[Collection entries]
--- START ---

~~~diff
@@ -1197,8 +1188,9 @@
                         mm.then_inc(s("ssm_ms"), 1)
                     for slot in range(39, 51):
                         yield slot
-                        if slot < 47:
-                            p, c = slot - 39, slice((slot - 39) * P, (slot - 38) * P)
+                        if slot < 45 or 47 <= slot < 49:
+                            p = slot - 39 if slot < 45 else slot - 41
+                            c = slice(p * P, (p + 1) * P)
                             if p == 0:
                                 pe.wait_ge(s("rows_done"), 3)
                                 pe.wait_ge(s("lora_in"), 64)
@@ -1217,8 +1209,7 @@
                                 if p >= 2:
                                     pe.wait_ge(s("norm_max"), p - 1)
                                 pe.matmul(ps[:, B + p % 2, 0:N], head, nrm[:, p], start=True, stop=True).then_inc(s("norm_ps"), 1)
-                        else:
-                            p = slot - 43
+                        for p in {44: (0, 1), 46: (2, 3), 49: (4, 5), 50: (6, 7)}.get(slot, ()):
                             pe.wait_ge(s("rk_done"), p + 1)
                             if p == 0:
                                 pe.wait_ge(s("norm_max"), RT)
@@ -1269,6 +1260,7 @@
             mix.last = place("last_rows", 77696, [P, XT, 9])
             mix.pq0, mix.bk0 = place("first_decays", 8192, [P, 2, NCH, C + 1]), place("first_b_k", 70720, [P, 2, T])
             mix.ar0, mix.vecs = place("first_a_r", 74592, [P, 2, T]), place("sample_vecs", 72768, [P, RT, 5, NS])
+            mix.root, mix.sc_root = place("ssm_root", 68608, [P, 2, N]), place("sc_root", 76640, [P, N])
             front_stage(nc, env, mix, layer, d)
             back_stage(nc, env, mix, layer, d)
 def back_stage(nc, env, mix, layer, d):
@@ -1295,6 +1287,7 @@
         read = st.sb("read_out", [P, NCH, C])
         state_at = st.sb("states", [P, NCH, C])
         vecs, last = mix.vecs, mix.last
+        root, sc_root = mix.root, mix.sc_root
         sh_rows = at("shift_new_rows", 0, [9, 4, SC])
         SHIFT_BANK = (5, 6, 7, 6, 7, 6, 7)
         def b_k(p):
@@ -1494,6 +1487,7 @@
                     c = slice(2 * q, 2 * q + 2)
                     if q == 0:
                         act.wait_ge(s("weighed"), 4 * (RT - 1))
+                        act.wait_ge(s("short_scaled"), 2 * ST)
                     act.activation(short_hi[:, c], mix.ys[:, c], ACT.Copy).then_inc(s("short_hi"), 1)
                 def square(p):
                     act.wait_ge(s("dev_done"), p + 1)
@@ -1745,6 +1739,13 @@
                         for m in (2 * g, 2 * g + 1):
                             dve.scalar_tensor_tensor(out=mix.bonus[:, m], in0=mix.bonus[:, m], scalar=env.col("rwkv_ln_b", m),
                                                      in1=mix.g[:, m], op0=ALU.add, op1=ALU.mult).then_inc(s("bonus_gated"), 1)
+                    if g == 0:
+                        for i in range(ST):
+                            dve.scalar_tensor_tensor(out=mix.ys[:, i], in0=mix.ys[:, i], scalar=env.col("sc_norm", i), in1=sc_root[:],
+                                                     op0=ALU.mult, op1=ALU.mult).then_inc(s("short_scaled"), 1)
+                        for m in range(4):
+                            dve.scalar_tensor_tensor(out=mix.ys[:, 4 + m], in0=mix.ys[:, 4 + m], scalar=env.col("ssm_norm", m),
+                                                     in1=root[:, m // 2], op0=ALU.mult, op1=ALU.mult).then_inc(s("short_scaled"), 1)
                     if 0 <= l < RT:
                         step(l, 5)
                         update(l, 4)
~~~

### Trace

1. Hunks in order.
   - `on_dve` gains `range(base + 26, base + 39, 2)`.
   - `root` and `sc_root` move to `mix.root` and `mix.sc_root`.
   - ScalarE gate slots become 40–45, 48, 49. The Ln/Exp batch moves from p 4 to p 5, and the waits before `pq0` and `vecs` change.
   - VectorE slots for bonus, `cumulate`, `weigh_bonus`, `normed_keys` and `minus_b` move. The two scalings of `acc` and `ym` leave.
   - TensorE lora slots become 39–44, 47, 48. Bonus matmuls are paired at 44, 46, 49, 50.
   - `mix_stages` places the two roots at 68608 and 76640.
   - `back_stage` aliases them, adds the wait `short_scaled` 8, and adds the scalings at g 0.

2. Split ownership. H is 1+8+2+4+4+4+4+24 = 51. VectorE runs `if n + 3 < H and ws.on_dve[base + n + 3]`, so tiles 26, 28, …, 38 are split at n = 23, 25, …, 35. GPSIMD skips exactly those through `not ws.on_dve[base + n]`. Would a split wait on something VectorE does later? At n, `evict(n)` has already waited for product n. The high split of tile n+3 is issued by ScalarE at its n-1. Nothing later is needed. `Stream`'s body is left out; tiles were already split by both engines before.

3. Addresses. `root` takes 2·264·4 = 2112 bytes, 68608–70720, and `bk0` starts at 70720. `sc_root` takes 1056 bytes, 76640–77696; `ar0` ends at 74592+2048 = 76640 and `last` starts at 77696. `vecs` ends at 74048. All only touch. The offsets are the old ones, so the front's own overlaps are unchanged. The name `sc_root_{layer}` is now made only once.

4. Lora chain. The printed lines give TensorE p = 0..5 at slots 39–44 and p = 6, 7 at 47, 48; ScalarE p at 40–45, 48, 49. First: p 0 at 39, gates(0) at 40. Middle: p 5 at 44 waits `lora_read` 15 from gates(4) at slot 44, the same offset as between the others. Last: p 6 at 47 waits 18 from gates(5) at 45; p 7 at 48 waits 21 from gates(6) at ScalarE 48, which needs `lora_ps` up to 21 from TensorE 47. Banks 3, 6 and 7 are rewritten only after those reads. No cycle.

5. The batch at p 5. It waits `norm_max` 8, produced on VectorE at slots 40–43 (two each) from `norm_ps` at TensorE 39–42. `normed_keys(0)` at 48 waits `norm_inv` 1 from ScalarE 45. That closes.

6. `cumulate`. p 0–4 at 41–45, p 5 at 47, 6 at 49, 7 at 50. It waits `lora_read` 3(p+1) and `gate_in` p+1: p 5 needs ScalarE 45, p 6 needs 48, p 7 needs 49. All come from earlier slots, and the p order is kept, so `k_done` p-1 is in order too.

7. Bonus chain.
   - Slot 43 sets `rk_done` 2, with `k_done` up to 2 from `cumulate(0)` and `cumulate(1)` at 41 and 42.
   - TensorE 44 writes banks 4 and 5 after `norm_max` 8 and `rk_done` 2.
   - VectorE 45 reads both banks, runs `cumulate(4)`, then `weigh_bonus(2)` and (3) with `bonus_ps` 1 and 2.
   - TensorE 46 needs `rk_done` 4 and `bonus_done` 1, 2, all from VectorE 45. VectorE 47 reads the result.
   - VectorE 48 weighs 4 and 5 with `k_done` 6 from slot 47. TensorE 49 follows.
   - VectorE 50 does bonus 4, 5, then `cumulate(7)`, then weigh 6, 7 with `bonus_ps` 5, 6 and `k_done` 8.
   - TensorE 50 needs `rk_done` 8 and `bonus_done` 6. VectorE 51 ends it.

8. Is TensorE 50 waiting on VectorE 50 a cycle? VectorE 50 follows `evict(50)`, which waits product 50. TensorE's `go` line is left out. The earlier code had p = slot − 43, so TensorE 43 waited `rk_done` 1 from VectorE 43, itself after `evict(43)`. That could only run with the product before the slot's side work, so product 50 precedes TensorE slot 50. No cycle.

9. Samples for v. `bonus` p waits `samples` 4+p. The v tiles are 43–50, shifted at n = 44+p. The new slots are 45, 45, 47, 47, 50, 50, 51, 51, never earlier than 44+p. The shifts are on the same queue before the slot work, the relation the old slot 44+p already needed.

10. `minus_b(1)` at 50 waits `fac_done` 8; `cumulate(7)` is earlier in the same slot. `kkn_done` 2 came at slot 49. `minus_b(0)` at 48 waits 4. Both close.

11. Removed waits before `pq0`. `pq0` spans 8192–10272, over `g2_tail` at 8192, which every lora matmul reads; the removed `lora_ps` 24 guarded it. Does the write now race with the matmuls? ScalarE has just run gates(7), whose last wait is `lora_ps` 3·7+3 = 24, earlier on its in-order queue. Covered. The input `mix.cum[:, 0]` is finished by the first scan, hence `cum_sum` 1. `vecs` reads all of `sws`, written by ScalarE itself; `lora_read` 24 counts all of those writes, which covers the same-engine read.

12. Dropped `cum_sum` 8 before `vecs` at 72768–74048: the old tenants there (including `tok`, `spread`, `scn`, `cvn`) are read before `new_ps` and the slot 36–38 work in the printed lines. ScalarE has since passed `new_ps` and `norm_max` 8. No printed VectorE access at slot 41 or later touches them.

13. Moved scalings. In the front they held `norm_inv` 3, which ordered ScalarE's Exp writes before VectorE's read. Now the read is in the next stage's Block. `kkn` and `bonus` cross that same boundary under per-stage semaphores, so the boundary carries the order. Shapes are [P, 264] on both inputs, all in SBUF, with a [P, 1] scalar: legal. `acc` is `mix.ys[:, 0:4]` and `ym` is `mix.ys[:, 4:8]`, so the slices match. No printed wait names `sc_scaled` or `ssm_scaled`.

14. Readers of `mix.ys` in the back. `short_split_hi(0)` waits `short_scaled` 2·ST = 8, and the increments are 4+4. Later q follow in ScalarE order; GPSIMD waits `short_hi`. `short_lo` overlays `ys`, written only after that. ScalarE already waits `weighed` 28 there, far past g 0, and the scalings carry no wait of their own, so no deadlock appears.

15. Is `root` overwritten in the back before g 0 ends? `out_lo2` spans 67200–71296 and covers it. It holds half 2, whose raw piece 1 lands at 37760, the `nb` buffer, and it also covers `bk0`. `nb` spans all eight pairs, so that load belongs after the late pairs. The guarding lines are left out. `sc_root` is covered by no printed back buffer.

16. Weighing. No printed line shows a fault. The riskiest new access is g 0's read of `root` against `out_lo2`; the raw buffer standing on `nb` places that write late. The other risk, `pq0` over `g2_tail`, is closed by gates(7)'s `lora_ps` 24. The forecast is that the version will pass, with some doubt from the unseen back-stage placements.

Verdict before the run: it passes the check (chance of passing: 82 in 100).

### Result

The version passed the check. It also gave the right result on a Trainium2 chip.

--- END ---

Work instruction: Among the lines above, count those containing the string "product"; please give the count alone.

Solution for this problem: 2